(Stored entries)
++++++++++++++++++++

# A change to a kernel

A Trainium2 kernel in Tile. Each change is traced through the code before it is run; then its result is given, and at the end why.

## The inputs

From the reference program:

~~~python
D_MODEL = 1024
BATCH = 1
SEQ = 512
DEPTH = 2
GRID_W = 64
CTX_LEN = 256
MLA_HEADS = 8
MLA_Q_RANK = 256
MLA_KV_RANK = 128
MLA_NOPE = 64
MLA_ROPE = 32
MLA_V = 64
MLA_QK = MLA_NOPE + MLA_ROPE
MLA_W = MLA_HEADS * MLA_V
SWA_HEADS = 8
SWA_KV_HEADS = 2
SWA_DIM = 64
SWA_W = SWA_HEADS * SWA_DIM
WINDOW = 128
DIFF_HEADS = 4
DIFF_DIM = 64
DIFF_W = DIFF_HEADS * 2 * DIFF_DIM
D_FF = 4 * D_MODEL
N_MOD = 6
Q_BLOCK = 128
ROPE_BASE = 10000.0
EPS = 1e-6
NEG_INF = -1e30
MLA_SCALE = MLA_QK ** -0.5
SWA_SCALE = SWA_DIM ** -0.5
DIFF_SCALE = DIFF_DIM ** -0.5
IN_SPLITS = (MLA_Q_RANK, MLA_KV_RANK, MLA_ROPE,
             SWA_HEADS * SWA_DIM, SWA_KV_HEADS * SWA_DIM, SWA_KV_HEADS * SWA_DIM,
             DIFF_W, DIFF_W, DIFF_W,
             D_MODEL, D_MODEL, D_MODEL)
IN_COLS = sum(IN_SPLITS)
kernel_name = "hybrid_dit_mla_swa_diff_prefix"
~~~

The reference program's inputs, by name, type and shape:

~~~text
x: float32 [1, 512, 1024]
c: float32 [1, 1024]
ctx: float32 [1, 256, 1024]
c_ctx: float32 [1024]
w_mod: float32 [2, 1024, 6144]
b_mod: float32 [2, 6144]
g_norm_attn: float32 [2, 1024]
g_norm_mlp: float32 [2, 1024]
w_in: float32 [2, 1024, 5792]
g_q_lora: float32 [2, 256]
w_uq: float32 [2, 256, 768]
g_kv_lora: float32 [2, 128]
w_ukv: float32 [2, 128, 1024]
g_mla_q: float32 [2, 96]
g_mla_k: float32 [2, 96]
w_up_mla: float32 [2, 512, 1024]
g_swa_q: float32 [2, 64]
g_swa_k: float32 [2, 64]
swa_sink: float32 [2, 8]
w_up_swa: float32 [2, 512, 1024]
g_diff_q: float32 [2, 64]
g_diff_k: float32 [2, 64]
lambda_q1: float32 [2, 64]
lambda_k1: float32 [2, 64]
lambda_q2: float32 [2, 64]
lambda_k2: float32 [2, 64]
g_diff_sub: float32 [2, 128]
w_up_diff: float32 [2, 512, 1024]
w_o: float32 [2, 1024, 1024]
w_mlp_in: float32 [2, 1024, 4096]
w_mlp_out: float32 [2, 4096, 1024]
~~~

++++++++++++++++++++

## ASSIGNED TASK
Gather from the entries above all lines that include the string "change".

## WORKED SOLUTION
# A change to a kernel
A Trainium2 kernel in Tile. Each change is traced through the code before it is run; then its result is given, and at the end why.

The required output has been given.